+++ Dataset records

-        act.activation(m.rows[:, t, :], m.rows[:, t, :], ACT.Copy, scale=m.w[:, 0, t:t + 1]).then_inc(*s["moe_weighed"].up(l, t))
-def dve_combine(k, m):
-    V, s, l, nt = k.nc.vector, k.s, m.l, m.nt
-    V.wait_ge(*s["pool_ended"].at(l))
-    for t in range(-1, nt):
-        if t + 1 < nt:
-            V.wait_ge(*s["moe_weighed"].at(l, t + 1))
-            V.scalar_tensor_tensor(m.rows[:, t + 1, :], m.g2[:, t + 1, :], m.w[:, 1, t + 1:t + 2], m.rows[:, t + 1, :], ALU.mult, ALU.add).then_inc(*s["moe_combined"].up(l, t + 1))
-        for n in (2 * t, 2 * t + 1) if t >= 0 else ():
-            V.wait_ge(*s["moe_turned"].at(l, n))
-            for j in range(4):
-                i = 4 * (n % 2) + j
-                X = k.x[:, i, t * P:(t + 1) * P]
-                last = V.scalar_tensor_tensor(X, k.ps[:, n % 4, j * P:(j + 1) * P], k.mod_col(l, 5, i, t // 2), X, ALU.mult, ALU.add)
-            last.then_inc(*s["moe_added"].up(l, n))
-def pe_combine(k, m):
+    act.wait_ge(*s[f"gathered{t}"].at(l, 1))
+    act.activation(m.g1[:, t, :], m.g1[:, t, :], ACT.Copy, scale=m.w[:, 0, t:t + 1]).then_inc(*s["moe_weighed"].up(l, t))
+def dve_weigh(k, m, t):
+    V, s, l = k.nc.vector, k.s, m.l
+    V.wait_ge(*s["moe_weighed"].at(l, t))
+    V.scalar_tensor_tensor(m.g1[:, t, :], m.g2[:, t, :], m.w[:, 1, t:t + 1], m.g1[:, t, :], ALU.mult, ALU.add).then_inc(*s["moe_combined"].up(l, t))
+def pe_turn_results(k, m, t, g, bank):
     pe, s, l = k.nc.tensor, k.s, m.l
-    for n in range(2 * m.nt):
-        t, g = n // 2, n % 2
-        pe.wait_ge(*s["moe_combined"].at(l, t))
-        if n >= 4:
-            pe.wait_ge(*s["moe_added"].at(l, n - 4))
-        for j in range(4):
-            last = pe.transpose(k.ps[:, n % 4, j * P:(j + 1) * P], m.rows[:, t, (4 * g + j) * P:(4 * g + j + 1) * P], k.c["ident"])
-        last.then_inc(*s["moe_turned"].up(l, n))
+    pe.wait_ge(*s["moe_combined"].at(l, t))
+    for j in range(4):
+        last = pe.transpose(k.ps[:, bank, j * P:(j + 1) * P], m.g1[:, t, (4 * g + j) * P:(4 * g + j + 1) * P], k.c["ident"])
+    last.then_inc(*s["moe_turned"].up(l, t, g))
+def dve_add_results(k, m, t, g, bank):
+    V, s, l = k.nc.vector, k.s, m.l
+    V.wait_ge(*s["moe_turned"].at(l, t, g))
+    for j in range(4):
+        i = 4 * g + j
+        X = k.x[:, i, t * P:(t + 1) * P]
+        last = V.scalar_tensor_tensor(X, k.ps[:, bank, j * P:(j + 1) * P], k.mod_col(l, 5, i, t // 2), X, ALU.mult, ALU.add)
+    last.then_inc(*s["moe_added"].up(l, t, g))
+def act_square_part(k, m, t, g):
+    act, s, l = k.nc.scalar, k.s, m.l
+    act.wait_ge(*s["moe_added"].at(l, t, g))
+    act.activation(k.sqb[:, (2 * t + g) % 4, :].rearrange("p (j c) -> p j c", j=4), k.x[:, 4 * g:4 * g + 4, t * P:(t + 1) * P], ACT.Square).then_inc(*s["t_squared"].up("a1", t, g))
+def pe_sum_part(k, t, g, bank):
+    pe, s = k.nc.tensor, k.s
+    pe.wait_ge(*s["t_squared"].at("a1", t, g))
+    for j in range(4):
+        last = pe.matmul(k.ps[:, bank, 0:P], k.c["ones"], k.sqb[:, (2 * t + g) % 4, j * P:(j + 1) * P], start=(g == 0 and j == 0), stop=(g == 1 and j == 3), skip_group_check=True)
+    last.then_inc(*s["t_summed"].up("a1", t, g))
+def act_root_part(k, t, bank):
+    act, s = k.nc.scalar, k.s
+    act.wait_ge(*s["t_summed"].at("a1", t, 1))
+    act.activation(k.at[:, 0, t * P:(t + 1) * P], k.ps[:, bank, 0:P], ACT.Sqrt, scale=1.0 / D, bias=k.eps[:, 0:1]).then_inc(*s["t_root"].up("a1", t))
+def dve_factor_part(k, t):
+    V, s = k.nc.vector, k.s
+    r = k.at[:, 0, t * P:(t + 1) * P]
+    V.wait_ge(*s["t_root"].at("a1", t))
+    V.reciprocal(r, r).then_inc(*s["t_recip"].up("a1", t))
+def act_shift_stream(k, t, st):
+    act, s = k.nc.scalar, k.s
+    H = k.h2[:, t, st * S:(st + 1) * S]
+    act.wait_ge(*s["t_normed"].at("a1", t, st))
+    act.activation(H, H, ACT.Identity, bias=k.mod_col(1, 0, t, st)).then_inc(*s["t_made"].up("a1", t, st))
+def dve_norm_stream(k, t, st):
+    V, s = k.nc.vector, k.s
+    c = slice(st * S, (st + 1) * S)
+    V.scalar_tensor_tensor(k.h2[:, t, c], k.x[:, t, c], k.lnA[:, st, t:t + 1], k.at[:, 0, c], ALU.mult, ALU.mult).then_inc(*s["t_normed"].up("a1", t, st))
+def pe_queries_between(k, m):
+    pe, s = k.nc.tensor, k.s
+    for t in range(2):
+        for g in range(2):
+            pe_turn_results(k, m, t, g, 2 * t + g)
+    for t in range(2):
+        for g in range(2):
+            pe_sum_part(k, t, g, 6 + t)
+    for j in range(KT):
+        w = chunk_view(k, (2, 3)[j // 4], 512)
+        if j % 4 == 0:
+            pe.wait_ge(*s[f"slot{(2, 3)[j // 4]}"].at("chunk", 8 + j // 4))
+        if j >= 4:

++++++

Looking at the data above, give the number of lines that include "bias"; add nothing else.

* **Answer to this problem**:
2